BEGIN Dataset records

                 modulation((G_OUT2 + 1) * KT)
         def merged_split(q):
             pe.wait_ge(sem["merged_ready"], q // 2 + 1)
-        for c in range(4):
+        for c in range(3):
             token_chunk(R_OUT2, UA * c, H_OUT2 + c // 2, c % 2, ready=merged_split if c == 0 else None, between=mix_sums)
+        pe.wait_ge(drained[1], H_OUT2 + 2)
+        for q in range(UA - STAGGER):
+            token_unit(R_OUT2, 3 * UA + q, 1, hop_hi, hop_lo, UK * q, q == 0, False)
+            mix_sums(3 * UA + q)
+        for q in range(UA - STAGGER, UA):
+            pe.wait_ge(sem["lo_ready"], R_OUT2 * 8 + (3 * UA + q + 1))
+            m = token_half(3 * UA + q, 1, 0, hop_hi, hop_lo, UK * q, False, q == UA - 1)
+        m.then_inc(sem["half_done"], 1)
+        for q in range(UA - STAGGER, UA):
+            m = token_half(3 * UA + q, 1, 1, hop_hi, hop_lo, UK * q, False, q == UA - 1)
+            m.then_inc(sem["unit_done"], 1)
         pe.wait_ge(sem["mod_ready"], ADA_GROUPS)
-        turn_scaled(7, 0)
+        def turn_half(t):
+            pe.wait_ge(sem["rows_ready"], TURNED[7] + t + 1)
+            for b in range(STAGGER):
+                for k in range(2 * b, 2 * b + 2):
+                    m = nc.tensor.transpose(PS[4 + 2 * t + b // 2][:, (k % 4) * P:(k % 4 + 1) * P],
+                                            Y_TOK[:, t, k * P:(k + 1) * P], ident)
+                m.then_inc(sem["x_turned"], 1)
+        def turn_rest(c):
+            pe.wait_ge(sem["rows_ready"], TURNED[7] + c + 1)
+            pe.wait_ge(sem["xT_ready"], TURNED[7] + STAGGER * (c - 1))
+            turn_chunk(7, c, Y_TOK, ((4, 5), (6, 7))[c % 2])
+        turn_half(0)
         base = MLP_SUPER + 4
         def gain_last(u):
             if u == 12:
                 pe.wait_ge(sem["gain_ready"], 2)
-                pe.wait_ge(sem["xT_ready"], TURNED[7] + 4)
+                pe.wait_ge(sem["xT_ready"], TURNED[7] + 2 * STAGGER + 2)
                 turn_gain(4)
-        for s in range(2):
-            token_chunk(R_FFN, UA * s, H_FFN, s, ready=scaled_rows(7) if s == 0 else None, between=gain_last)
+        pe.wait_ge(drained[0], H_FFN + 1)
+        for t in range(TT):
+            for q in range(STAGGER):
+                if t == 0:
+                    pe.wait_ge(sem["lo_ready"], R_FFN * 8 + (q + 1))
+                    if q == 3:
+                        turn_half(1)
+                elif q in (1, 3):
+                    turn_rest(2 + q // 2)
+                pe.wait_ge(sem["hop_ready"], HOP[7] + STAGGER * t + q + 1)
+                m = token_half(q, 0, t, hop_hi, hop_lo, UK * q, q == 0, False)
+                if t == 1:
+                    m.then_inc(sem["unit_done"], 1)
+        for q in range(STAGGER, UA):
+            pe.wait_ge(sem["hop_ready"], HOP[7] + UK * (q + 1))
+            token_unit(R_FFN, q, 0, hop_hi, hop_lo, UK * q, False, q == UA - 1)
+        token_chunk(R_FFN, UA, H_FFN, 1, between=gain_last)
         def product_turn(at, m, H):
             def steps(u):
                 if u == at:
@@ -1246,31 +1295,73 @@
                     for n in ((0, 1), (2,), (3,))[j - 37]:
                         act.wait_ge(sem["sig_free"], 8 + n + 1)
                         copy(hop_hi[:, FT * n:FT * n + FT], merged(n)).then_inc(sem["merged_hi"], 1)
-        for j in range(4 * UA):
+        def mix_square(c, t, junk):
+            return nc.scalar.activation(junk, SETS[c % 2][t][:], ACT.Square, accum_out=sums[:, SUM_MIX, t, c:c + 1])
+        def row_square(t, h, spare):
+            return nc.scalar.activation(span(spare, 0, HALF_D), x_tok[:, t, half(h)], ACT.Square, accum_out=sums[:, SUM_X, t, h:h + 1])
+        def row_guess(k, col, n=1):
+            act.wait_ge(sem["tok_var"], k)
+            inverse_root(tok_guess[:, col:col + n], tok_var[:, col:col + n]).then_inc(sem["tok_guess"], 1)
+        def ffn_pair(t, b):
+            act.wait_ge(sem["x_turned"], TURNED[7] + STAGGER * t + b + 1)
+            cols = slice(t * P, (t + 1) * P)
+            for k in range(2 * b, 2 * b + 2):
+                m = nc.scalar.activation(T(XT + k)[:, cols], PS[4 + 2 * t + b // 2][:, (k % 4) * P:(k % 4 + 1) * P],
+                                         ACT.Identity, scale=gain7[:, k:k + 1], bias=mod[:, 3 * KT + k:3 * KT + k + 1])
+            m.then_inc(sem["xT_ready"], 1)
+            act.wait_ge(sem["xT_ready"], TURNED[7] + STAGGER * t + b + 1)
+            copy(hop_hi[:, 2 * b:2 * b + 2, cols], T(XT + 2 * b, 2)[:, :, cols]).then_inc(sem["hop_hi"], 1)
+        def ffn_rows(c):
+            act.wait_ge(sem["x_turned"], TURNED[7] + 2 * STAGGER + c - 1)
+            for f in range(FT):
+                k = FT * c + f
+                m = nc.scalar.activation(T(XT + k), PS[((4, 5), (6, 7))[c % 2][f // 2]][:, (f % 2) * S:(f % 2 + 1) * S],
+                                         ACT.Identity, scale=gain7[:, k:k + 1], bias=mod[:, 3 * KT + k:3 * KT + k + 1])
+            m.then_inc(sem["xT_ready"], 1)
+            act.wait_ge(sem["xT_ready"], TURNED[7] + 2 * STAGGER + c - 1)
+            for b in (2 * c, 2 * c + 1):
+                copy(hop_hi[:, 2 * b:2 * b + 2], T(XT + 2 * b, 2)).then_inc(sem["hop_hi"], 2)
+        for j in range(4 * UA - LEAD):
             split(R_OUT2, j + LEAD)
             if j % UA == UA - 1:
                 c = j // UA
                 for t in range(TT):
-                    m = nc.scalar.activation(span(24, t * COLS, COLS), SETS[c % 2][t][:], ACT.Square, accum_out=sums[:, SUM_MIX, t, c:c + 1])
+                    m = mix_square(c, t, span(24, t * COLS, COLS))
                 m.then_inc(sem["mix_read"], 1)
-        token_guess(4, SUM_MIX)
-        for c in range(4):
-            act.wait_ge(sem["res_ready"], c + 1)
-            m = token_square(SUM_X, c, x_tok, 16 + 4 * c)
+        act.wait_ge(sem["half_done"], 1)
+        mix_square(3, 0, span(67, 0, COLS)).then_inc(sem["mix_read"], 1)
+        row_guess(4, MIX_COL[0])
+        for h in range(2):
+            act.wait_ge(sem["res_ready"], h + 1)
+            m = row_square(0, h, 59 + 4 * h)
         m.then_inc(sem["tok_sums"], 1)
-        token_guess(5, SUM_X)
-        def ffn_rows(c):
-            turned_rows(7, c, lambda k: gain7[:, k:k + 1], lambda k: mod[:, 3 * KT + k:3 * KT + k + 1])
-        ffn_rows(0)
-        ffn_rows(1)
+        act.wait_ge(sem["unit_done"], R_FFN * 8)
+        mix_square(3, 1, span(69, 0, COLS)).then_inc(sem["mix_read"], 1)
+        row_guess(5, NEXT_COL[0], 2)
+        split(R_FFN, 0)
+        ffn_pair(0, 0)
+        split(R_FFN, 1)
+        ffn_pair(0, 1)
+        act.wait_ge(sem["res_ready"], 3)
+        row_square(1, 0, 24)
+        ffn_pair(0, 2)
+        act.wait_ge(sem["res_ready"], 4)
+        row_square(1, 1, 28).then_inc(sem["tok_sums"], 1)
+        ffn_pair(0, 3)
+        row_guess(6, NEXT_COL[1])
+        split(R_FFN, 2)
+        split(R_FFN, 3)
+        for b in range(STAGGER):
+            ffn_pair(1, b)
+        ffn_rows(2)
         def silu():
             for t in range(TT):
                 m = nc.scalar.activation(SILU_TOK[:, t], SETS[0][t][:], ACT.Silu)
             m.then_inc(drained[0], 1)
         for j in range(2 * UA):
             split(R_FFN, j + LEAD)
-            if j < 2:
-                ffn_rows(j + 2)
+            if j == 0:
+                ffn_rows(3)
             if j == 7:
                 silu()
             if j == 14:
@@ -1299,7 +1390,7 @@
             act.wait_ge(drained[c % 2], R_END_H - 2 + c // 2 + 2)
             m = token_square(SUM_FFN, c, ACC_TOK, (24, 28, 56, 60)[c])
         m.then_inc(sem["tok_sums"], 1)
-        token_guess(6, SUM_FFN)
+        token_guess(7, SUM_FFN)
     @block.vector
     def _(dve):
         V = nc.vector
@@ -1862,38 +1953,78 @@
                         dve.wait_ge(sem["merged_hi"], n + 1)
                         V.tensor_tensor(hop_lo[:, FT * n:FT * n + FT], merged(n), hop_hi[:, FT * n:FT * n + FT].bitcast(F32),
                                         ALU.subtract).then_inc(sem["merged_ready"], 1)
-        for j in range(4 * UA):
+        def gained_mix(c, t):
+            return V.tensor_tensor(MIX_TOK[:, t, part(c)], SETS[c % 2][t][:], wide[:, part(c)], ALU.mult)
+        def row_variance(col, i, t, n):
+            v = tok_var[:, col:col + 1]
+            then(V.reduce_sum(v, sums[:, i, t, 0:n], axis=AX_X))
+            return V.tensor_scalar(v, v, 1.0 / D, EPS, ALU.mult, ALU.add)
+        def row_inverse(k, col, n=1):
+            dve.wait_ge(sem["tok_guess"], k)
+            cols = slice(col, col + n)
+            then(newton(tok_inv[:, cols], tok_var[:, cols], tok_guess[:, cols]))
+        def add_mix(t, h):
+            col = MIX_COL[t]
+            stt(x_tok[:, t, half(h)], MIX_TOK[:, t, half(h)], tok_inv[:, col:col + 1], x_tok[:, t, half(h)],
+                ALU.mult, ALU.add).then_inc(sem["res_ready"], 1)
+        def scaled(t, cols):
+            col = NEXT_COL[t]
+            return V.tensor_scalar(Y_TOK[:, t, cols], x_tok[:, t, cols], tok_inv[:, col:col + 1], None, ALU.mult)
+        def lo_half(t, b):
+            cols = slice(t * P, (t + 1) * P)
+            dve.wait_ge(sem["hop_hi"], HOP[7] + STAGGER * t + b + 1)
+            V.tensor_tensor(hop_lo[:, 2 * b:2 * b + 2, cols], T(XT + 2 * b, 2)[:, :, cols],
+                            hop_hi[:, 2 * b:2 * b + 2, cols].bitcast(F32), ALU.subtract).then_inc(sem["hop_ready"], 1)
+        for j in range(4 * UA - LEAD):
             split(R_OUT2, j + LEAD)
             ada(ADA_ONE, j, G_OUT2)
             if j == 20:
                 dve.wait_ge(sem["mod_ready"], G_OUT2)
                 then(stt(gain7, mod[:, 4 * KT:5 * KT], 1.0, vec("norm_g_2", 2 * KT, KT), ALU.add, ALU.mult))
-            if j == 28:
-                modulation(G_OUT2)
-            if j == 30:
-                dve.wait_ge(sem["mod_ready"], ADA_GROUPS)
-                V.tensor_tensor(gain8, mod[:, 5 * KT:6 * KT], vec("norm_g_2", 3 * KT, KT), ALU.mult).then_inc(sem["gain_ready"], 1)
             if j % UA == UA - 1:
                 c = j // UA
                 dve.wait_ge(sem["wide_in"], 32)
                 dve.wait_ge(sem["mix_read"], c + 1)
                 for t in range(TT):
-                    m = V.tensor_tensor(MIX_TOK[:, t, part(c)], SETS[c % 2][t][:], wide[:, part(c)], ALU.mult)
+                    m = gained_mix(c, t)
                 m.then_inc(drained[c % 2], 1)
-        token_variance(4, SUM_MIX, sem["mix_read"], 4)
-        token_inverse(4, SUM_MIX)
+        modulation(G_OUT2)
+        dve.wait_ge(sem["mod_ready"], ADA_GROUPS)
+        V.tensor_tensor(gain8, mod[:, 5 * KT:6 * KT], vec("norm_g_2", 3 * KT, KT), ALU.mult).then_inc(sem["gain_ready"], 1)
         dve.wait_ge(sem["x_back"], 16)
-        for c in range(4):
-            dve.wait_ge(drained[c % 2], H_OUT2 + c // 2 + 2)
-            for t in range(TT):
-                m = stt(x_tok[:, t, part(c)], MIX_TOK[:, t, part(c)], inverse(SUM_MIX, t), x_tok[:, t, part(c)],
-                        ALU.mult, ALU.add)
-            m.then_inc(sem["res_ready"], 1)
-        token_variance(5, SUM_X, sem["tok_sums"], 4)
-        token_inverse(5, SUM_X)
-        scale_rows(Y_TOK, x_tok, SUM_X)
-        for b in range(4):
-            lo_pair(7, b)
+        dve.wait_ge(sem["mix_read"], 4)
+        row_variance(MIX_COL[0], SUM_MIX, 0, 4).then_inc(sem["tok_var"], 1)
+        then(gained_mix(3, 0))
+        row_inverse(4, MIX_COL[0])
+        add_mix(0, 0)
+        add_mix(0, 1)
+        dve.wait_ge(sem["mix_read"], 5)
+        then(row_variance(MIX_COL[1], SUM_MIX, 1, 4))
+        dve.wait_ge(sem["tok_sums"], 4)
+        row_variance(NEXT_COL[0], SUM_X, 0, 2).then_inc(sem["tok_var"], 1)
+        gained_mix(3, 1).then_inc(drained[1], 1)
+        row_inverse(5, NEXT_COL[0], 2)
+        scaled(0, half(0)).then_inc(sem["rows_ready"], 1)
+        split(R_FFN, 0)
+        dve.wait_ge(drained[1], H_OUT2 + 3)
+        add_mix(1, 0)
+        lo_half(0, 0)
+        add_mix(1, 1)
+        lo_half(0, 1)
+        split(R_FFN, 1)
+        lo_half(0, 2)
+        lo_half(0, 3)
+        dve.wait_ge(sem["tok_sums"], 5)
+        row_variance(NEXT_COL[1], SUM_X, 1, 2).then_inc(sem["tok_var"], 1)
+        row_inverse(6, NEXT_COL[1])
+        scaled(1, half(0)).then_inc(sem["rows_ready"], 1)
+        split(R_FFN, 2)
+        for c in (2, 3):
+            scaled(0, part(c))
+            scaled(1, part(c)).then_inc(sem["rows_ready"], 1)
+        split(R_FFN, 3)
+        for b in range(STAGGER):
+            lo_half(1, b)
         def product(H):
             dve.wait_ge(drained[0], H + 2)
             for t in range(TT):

END Dataset records

◆ The task ◆
Copy all lines of the preceding data that hold the word "modulation".

◆ Exercise response ◆
                 modulation((G_OUT2 + 1) * KT)
-                modulation(G_OUT2)
+        modulation(G_OUT2)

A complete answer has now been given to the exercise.